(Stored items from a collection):
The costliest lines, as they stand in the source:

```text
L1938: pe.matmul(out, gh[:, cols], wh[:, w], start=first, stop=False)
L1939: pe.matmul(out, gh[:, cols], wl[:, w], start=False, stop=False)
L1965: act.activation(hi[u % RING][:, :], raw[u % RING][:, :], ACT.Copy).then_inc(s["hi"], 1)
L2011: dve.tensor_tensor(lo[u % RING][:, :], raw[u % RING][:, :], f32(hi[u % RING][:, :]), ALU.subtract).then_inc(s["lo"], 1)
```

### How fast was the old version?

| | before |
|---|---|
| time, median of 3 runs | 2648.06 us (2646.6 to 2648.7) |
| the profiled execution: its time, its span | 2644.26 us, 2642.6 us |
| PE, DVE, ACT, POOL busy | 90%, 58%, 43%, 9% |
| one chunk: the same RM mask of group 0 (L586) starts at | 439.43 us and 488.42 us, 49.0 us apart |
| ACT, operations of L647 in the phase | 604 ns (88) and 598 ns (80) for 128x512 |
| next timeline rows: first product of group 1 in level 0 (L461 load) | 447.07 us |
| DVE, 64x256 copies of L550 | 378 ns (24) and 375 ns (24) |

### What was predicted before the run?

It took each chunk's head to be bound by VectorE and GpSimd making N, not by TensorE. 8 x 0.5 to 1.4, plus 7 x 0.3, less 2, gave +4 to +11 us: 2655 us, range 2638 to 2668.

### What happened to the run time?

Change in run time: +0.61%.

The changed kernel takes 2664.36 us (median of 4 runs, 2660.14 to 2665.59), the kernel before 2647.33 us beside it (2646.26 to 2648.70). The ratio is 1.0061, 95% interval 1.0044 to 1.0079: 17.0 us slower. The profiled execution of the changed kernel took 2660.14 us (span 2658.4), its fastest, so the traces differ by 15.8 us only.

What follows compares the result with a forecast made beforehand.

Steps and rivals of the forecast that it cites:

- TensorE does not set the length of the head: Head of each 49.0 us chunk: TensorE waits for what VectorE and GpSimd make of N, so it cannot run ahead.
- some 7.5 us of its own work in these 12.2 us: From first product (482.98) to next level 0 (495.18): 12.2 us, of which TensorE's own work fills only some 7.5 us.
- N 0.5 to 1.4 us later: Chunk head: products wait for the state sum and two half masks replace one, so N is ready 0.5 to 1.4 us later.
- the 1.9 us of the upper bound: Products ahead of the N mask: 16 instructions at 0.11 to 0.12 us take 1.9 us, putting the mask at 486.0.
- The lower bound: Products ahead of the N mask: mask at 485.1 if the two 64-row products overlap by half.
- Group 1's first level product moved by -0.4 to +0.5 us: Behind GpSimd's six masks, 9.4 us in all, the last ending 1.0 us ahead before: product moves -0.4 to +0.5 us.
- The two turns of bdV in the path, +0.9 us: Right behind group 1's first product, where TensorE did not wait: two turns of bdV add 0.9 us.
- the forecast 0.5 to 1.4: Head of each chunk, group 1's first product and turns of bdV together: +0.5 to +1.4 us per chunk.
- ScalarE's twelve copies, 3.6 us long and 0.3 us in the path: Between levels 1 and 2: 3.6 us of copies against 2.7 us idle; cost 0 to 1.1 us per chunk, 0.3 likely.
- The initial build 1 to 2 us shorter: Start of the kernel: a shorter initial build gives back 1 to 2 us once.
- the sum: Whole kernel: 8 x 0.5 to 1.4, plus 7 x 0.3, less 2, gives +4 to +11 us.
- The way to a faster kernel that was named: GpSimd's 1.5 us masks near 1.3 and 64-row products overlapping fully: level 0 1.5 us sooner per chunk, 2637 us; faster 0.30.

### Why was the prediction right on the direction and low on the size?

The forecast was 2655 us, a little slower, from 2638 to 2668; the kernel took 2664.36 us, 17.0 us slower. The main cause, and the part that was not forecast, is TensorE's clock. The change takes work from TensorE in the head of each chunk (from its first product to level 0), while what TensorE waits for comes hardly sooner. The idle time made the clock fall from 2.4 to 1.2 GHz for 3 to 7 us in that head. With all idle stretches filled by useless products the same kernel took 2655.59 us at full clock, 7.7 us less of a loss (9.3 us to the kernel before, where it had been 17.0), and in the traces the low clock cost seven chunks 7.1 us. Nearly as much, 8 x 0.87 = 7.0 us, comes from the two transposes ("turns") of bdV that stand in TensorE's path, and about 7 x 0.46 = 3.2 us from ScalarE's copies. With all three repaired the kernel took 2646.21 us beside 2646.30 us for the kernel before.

(WHAT IS BEING ASKED):
Retype every entry above, word for word.

(RESULT FOR THIS TASK):
The costliest lines, as they stand in the source:

```text
L1938: pe.matmul(out, gh[:, cols], wh[:, w], start=first, stop=False)
L1939: pe.matmul(out, gh[:, cols], wl[:, w], start=False, stop=False)
L1965: act.activation(hi[u % RING][:, :], raw[u % RING][:, :], ACT.Copy).then_inc(s["hi"], 1)
L2011: dve.tensor_tensor(lo[u % RING][:, :], raw[u % RING][:, :], f32(hi[u % RING][:, :]), ALU.subtract).then_inc(s["lo"], 1)
```

### How fast was the old version?

| | before |
|---|---|
| time, median of 3 runs | 2648.06 us (2646.6 to 2648.7) |
| the profiled execution: its time, its span | 2644.26 us, 2642.6 us |
| PE, DVE, ACT, POOL busy | 90%, 58%, 43%, 9% |
| one chunk: the same RM mask of group 0 (L586) starts at | 439.43 us and 488.42 us, 49.0 us apart |
| ACT, operations of L647 in the phase | 604 ns (88) and 598 ns (80) for 128x512 |
| next timeline rows: first product of group 1 in level 0 (L461 load) | 447.07 us |
| DVE, 64x256 copies of L550 | 378 ns (24) and 375 ns (24) |

### What was predicted before the run?

It took each chunk's head to be bound by VectorE and GpSimd making N, not by TensorE. 8 x 0.5 to 1.4, plus 7 x 0.3, less 2, gave +4 to +11 us: 2655 us, range 2638 to 2668.

### What happened to the run time?

Change in run time: +0.61%.

The changed kernel takes 2664.36 us (median of 4 runs, 2660.14 to 2665.59), the kernel before 2647.33 us beside it (2646.26 to 2648.70). The ratio is 1.0061, 95% interval 1.0044 to 1.0079: 17.0 us slower. The profiled execution of the changed kernel took 2660.14 us (span 2658.4), its fastest, so the traces differ by 15.8 us only.

What follows compares the result with a forecast made beforehand.

Steps and rivals of the forecast that it cites:

- TensorE does not set the length of the head: Head of each 49.0 us chunk: TensorE waits for what VectorE and GpSimd make of N, so it cannot run ahead.
- some 7.5 us of its own work in these 12.2 us: From first product (482.98) to next level 0 (495.18): 12.2 us, of which TensorE's own work fills only some 7.5 us.
- N 0.5 to 1.4 us later: Chunk head: products wait for the state sum and two half masks replace one, so N is ready 0.5 to 1.4 us later.
- the 1.9 us of the upper bound: Products ahead of the N mask: 16 instructions at 0.11 to 0.12 us take 1.9 us, putting the mask at 486.0.
- The lower bound: Products ahead of the N mask: mask at 485.1 if the two 64-row products overlap by half.
- Group 1's first level product moved by -0.4 to +0.5 us: Behind GpSimd's six masks, 9.4 us in all, the last ending 1.0 us ahead before: product moves -0.4 to +0.5 us.
- The two turns of bdV in the path, +0.9 us: Right behind group 1's first product, where TensorE did not wait: two turns of bdV add 0.9 us.
- the forecast 0.5 to 1.4: Head of each chunk, group 1's first product and turns of bdV together: +0.5 to +1.4 us per chunk.
- ScalarE's twelve copies, 3.6 us long and 0.3 us in the path: Between levels 1 and 2: 3.6 us of copies against 2.7 us idle; cost 0 to 1.1 us per chunk, 0.3 likely.
- The initial build 1 to 2 us shorter: Start of the kernel: a shorter initial build gives back 1 to 2 us once.
- the sum: Whole kernel: 8 x 0.5 to 1.4, plus 7 x 0.3, less 2, gives +4 to +11 us.
- The way to a faster kernel that was named: GpSimd's 1.5 us masks near 1.3 and 64-row products overlapping fully: level 0 1.5 us sooner per chunk, 2637 us; faster 0.30.

### Why was the prediction right on the direction and low on the size?

The forecast was 2655 us, a little slower, from 2638 to 2668; the kernel took 2664.36 us, 17.0 us slower. The main cause, and the part that was not forecast, is TensorE's clock. The change takes work from TensorE in the head of each chunk (from its first product to level 0), while what TensorE waits for comes hardly sooner. The idle time made the clock fall from 2.4 to 1.2 GHz for 3 to 7 us in that head. With all idle stretches filled by useless products the same kernel took 2655.59 us at full clock, 7.7 us less of a loss (9.3 us to the kernel before, where it had been 17.0), and in the traces the low clock cost seven chunks 7.1 us. Nearly as much, 8 x 0.87 = 7.0 us, comes from the two transposes ("turns") of bdV that stand in TensorE's path, and about 7 x 0.46 = 3.2 us from ScalarE's copies. With all three repaired the kernel took 2646.21 us beside 2646.30 us for the kernel before.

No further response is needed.